(Exercise material Opens)
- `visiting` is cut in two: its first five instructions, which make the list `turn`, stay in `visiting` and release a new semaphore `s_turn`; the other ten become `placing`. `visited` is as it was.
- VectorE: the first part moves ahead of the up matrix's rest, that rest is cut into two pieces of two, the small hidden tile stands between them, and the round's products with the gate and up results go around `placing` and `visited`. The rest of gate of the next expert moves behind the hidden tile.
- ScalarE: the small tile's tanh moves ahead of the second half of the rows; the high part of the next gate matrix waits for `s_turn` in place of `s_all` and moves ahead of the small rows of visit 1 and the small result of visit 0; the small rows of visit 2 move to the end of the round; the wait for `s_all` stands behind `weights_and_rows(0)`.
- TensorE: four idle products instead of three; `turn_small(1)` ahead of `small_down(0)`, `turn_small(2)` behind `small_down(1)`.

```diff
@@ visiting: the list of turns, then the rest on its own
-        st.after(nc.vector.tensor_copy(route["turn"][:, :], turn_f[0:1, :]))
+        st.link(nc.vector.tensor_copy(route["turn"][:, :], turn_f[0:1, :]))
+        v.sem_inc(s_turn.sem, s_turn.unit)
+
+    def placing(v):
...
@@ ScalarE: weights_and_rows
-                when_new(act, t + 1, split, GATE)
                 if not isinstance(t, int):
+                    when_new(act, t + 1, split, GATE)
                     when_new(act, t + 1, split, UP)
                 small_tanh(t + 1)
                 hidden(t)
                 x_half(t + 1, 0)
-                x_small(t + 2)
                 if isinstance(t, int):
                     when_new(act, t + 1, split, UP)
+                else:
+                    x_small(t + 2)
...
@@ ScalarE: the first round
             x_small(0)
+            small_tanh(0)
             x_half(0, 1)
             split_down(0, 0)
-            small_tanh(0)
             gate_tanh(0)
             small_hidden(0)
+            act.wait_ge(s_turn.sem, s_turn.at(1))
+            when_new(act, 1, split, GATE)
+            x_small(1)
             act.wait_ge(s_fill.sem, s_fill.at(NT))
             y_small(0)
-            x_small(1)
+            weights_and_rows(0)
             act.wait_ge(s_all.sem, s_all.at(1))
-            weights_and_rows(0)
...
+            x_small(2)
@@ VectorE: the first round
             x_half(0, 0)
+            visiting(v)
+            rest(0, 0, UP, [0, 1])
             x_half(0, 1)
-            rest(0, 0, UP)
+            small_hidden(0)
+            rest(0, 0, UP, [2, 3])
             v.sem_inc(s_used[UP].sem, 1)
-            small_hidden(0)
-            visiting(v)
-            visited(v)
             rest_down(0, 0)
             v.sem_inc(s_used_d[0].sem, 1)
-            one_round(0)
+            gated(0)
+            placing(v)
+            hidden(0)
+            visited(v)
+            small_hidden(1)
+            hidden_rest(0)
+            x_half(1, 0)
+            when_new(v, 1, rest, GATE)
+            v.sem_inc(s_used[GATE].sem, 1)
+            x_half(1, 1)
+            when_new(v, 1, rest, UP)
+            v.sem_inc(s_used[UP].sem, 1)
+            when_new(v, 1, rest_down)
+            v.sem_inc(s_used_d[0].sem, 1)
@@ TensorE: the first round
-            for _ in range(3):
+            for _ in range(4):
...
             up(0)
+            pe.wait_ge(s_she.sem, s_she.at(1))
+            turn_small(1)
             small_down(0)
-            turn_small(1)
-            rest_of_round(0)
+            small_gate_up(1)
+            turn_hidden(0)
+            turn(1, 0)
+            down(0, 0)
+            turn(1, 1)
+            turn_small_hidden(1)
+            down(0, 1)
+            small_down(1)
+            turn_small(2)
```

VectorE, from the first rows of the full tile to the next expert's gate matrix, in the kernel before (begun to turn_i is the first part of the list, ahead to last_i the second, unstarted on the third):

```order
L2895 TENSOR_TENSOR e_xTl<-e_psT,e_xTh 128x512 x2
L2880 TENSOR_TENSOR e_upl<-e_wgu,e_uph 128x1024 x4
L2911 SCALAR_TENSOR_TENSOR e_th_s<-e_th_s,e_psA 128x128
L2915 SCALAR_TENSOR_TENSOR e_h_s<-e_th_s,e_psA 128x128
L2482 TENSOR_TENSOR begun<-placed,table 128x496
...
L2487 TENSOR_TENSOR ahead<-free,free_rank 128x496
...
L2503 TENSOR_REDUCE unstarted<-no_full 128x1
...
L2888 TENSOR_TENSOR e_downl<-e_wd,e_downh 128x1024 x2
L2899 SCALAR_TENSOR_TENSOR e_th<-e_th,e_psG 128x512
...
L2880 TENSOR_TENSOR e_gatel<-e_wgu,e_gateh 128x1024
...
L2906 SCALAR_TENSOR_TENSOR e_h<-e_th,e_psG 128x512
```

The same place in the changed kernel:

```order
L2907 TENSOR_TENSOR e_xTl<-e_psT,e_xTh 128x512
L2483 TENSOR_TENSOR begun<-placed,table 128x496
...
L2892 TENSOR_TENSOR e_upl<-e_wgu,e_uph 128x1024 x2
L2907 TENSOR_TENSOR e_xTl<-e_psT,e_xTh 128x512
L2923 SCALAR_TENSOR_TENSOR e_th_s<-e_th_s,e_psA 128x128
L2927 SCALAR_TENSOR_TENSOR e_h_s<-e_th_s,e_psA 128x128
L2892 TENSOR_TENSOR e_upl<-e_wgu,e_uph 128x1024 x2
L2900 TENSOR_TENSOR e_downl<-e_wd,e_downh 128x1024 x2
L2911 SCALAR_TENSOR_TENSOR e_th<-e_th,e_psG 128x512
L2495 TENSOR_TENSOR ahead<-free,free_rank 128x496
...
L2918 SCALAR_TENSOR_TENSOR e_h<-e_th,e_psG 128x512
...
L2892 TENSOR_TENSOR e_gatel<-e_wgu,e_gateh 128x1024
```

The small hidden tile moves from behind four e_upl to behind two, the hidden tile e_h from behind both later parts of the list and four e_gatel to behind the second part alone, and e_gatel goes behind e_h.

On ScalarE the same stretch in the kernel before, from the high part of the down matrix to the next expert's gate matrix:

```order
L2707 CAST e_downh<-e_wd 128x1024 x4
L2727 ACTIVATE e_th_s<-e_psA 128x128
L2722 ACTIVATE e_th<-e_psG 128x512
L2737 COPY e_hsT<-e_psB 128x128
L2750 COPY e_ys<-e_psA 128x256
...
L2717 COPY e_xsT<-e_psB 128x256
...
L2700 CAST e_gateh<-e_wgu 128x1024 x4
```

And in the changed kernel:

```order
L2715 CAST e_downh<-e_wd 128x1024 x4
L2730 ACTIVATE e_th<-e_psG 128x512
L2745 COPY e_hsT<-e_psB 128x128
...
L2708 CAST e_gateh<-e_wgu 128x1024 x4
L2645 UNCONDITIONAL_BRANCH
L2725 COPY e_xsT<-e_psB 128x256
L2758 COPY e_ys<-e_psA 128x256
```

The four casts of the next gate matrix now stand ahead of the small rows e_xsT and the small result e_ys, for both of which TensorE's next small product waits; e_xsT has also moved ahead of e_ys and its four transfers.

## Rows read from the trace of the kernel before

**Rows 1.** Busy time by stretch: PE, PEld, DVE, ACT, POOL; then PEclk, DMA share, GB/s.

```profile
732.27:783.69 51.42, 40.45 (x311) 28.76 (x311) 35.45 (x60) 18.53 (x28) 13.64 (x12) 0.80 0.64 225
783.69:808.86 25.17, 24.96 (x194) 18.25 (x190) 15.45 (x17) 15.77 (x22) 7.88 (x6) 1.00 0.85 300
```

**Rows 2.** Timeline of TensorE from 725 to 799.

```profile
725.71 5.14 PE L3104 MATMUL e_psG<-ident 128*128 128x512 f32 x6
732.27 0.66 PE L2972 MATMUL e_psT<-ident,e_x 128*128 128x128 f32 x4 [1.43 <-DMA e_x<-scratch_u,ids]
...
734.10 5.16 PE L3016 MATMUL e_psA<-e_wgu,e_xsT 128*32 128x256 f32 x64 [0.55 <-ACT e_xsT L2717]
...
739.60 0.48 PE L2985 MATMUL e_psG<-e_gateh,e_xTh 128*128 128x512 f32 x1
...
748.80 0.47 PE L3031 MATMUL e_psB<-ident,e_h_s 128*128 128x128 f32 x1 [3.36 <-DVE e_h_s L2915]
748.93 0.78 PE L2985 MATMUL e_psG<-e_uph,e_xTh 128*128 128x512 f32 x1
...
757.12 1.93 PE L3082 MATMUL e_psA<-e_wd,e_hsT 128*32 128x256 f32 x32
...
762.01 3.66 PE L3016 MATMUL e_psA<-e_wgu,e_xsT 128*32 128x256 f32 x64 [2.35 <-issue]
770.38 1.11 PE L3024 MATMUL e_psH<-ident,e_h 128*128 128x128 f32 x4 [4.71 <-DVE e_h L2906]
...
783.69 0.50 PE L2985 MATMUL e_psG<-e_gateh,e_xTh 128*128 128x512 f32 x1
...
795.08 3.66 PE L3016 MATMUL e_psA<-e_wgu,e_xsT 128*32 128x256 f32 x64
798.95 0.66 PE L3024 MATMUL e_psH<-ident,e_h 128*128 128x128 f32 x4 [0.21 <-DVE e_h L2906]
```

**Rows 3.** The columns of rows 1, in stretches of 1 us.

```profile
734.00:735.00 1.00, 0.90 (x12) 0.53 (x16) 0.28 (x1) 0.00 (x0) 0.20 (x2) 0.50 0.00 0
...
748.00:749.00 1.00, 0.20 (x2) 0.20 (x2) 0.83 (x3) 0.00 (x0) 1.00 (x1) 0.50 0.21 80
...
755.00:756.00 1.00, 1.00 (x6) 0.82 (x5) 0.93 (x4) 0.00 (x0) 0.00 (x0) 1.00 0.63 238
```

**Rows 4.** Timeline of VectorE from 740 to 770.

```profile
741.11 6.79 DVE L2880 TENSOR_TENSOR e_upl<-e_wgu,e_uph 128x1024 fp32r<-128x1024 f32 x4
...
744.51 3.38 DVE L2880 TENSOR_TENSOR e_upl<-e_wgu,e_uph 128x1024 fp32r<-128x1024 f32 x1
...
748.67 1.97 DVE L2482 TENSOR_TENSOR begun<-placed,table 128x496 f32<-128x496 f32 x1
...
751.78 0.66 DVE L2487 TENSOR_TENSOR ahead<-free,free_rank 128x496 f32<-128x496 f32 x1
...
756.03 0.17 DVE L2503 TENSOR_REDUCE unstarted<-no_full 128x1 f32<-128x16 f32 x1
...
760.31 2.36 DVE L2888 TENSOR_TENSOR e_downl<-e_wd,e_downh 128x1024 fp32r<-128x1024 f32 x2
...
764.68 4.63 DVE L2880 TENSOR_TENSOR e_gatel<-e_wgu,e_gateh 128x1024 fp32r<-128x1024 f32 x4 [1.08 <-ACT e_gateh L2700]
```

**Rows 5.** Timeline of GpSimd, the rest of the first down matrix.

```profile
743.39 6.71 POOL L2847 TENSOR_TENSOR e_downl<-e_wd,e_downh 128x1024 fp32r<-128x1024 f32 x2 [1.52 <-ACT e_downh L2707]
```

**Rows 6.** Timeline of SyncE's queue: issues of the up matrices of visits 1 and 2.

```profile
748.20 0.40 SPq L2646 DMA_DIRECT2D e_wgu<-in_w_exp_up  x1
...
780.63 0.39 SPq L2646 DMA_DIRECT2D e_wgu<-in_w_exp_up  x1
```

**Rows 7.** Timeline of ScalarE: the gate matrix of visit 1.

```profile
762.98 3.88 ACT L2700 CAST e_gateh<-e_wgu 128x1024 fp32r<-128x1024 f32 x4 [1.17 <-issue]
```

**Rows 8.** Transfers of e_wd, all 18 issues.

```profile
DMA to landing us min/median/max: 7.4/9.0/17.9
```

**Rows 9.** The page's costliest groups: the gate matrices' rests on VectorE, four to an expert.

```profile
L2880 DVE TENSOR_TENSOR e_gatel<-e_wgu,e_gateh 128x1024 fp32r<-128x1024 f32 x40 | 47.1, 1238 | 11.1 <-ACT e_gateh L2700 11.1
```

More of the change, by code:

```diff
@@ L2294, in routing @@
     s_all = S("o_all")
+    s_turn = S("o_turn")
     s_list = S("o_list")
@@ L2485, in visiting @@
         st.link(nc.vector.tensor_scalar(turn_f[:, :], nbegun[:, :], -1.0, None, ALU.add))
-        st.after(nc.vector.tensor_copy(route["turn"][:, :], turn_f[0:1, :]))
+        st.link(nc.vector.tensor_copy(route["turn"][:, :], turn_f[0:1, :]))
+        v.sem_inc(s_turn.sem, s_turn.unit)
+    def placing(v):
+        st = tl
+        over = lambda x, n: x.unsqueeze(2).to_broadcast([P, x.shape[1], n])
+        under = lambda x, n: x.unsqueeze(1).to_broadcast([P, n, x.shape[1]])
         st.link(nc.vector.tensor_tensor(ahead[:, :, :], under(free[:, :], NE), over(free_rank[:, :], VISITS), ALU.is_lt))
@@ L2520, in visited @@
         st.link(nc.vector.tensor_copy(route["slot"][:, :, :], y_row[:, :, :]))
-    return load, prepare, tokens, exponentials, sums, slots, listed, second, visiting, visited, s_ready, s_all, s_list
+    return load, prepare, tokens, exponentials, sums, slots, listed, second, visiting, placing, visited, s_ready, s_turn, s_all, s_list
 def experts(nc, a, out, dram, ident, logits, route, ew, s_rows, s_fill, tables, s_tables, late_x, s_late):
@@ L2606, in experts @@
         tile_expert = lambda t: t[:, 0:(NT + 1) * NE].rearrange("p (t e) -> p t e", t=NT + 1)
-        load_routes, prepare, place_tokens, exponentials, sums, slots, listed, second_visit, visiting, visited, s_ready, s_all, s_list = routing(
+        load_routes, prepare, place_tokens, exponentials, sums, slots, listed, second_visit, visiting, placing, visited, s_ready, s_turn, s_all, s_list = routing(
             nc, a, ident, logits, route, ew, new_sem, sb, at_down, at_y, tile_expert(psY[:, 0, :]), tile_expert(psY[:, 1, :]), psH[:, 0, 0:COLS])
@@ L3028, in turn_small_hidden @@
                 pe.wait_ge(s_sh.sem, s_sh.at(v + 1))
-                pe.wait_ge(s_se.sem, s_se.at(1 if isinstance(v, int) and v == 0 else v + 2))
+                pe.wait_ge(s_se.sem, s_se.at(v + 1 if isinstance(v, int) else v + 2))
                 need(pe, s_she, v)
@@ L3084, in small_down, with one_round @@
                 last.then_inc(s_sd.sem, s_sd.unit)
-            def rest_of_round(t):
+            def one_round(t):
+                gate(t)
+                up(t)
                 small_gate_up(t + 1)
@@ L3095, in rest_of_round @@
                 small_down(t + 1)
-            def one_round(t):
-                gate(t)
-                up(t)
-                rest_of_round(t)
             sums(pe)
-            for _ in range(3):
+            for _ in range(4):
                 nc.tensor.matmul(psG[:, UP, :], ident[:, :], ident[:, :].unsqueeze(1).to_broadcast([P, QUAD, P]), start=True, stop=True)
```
(Exercise material Closes)
• [Work instruction]
In the records above, which lines hold the string "changed"? Copy each one.

• [Solution to this exercise]
The same place in the changed kernel:
And in the changed kernel:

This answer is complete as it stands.